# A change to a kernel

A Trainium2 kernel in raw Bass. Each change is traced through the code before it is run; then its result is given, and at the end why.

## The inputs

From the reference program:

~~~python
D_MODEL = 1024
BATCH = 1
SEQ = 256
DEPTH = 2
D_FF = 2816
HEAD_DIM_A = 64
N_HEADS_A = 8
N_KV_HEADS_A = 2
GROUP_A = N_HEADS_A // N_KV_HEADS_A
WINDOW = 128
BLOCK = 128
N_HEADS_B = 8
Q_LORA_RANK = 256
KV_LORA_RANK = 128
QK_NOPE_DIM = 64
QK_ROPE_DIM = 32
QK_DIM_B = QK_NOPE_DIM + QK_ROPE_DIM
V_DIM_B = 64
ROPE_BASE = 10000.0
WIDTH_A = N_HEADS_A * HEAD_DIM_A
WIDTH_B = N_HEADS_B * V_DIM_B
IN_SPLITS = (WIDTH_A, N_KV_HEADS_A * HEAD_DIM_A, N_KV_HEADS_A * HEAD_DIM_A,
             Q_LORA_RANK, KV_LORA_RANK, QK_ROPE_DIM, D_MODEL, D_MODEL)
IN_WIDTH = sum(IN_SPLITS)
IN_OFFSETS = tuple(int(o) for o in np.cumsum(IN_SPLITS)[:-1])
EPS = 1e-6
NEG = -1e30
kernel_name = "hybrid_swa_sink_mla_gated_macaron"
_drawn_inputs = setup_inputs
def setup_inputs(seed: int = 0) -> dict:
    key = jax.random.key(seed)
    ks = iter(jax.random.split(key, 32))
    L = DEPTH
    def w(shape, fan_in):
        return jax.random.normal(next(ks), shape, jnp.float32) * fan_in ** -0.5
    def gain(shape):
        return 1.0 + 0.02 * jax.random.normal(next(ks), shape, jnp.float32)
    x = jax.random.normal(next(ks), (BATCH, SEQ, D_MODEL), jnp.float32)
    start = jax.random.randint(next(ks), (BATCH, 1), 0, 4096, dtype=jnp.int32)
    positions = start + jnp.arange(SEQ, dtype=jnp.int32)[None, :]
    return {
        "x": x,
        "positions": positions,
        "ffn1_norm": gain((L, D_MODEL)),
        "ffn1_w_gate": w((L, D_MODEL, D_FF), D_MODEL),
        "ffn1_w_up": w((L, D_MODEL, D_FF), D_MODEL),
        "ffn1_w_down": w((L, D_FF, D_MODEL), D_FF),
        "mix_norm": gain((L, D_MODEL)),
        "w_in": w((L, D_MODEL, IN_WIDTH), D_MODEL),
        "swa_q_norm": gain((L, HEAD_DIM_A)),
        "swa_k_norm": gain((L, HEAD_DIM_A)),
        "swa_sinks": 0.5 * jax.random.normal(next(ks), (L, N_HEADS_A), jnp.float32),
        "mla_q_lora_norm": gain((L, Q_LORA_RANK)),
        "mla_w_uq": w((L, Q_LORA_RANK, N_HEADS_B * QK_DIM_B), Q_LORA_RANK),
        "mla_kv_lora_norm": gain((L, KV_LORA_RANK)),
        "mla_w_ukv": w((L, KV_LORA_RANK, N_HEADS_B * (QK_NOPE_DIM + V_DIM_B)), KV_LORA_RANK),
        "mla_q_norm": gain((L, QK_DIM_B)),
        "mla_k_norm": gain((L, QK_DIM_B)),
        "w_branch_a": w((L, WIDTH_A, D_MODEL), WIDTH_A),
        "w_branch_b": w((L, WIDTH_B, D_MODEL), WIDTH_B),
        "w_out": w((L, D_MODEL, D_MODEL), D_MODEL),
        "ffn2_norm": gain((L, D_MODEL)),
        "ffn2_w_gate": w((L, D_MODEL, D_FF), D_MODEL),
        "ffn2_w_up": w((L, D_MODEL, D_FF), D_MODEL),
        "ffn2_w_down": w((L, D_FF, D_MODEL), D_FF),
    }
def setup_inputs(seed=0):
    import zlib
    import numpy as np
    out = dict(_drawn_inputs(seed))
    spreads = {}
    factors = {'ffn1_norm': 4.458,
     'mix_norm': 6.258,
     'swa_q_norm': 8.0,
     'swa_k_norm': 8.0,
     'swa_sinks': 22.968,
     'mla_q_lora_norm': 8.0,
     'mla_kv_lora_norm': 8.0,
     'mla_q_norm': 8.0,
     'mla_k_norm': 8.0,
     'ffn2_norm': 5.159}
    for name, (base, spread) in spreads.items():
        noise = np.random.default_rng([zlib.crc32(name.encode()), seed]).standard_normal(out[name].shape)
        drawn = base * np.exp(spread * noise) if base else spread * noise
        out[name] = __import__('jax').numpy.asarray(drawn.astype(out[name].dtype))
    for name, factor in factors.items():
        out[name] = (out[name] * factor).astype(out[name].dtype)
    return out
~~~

Action item: Each record must be copied out exactly and in full.

Reply to the task:
# A change to a kernel

A Trainium2 kernel in raw Bass. Each change is traced through the code before it is run; then its result is given, and at the end why.

## The inputs

From the reference program:

~~~python
D_MODEL = 1024
BATCH = 1
SEQ = 256
DEPTH = 2
D_FF = 2816
HEAD_DIM_A = 64
N_HEADS_A = 8
N_KV_HEADS_A = 2
GROUP_A = N_HEADS_A // N_KV_HEADS_A
WINDOW = 128
BLOCK = 128
N_HEADS_B = 8
Q_LORA_RANK = 256
KV_LORA_RANK = 128
QK_NOPE_DIM = 64
QK_ROPE_DIM = 32
QK_DIM_B = QK_NOPE_DIM + QK_ROPE_DIM
V_DIM_B = 64
ROPE_BASE = 10000.0
WIDTH_A = N_HEADS_A * HEAD_DIM_A
WIDTH_B = N_HEADS_B * V_DIM_B
IN_SPLITS = (WIDTH_A, N_KV_HEADS_A * HEAD_DIM_A, N_KV_HEADS_A * HEAD_DIM_A,
             Q_LORA_RANK, KV_LORA_RANK, QK_ROPE_DIM, D_MODEL, D_MODEL)
IN_WIDTH = sum(IN_SPLITS)
IN_OFFSETS = tuple(int(o) for o in np.cumsum(IN_SPLITS)[:-1])
EPS = 1e-6
NEG = -1e30
kernel_name = "hybrid_swa_sink_mla_gated_macaron"
_drawn_inputs = setup_inputs
def setup_inputs(seed: int = 0) -> dict:
    key = jax.random.key(seed)
    ks = iter(jax.random.split(key, 32))
    L = DEPTH
    def w(shape, fan_in):
        return jax.random.normal(next(ks), shape, jnp.float32) * fan_in ** -0.5
    def gain(shape):
        return 1.0 + 0.02 * jax.random.normal(next(ks), shape, jnp.float32)
    x = jax.random.normal(next(ks), (BATCH, SEQ, D_MODEL), jnp.float32)
    start = jax.random.randint(next(ks), (BATCH, 1), 0, 4096, dtype=jnp.int32)
    positions = start + jnp.arange(SEQ, dtype=jnp.int32)[None, :]
    return {
        "x": x,
        "positions": positions,
        "ffn1_norm": gain((L, D_MODEL)),
        "ffn1_w_gate": w((L, D_MODEL, D_FF), D_MODEL),
        "ffn1_w_up": w((L, D_MODEL, D_FF), D_MODEL),
        "ffn1_w_down": w((L, D_FF, D_MODEL), D_FF),
        "mix_norm": gain((L, D_MODEL)),
        "w_in": w((L, D_MODEL, IN_WIDTH), D_MODEL),
        "swa_q_norm": gain((L, HEAD_DIM_A)),
        "swa_k_norm": gain((L, HEAD_DIM_A)),
        "swa_sinks": 0.5 * jax.random.normal(next(ks), (L, N_HEADS_A), jnp.float32),
        "mla_q_lora_norm": gain((L, Q_LORA_RANK)),
        "mla_w_uq": w((L, Q_LORA_RANK, N_HEADS_B * QK_DIM_B), Q_LORA_RANK),
        "mla_kv_lora_norm": gain((L, KV_LORA_RANK)),
        "mla_w_ukv": w((L, KV_LORA_RANK, N_HEADS_B * (QK_NOPE_DIM + V_DIM_B)), KV_LORA_RANK),
        "mla_q_norm": gain((L, QK_DIM_B)),
        "mla_k_norm": gain((L, QK_DIM_B)),
        "w_branch_a": w((L, WIDTH_A, D_MODEL), WIDTH_A),
        "w_branch_b": w((L, WIDTH_B, D_MODEL), WIDTH_B),
        "w_out": w((L, D_MODEL, D_MODEL), D_MODEL),
        "ffn2_norm": gain((L, D_MODEL)),
        "ffn2_w_gate": w((L, D_MODEL, D_FF), D_MODEL),
        "ffn2_w_up": w((L, D_MODEL, D_FF), D_MODEL),
        "ffn2_w_down": w((L, D_FF, D_MODEL), D_FF),
    }
def setup_inputs(seed=0):
    import zlib
    import numpy as np
    out = dict(_drawn_inputs(seed))
    spreads = {}
    factors = {'ffn1_norm': 4.458,
     'mix_norm': 6.258,
     'swa_q_norm': 8.0,
     'swa_k_norm': 8.0,
     'swa_sinks': 22.968,
     'mla_q_lora_norm': 8.0,
     'mla_kv_lora_norm': 8.0,
     'mla_q_norm': 8.0,
     'mla_k_norm': 8.0,
     'ffn2_norm': 5.159}
    for name, (base, spread) in spreads.items():
        noise = np.random.default_rng([zlib.crc32(name.encode()), seed]).standard_normal(out[name].shape)
        drawn = base * np.exp(spread * noise) if base else spread * noise
        out[name] = __import__('jax').numpy.asarray(drawn.astype(out[name].dtype))
    for name, factor in factors.items():
        out[name] = (out[name] * factor).astype(out[name].dtype)
    return out
~~~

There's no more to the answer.